• [SUPPLIED RECORDS]
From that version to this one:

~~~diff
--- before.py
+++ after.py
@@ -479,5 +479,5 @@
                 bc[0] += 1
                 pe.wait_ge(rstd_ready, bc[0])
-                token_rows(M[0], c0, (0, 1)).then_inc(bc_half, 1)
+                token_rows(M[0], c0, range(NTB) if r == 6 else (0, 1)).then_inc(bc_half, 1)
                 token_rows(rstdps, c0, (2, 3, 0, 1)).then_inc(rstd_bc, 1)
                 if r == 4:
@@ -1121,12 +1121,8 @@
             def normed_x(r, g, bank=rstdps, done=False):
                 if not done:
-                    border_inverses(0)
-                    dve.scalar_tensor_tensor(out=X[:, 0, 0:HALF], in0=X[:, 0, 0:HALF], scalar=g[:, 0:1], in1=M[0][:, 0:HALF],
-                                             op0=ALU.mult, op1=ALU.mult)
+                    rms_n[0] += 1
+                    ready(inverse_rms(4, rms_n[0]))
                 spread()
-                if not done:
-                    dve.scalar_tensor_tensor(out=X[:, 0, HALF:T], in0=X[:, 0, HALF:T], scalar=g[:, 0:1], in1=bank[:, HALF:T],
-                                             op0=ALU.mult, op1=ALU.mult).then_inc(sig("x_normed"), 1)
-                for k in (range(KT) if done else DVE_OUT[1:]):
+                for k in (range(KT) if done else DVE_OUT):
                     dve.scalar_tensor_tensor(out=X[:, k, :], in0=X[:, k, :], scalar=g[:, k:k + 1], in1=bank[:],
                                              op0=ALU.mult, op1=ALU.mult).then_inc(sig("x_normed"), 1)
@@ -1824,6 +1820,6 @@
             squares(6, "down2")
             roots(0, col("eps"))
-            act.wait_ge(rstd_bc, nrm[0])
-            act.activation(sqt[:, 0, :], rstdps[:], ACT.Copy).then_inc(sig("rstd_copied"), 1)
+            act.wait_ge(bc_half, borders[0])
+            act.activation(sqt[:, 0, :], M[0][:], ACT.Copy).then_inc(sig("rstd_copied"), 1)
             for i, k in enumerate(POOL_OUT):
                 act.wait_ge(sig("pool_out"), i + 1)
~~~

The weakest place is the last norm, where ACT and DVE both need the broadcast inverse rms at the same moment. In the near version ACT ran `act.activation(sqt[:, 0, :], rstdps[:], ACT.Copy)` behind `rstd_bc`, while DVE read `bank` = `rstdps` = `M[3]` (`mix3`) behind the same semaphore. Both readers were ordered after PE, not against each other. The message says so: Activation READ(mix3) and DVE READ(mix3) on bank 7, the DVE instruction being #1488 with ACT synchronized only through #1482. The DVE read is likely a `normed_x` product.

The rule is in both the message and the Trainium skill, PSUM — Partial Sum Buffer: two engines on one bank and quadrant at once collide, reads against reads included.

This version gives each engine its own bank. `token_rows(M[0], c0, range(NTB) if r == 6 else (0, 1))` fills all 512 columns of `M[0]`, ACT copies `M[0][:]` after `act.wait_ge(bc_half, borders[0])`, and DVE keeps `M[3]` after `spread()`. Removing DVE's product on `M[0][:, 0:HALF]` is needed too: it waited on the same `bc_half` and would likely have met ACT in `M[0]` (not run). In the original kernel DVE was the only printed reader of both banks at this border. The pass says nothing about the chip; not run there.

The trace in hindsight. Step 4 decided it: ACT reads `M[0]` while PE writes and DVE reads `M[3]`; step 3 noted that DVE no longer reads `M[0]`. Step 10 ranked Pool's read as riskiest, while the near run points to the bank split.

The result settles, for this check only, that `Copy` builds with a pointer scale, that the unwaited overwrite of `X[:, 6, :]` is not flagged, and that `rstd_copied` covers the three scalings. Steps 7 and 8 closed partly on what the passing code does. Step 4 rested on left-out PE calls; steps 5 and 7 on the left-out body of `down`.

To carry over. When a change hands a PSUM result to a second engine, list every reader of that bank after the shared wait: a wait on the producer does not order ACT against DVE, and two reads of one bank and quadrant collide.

• [ABOUT THIS TASK] Return each line above where the word "near" shows up.

• [EXERCISE SOLUTION]
The weakest place is the last norm, where ACT and DVE both need the broadcast inverse rms at the same moment. In the near version ACT ran `act.activation(sqt[:, 0, :], rstdps[:], ACT.Copy)` behind `rstd_bc`, while DVE read `bank` = `rstdps` = `M[3]` (`mix3`) behind the same semaphore. Both readers were ordered after PE, not against each other. The message says so: Activation READ(mix3) and DVE READ(mix3) on bank 7, the DVE instruction being #1488 with ACT synchronized only through #1482. The DVE read is likely a `normed_x` product.
The trace in hindsight. Step 4 decided it: ACT reads `M[0]` while PE writes and DVE reads `M[3]`; step 3 noted that DVE no longer reads `M[0]`. Step 10 ranked Pool's read as riskiest, while the near run points to the bank split.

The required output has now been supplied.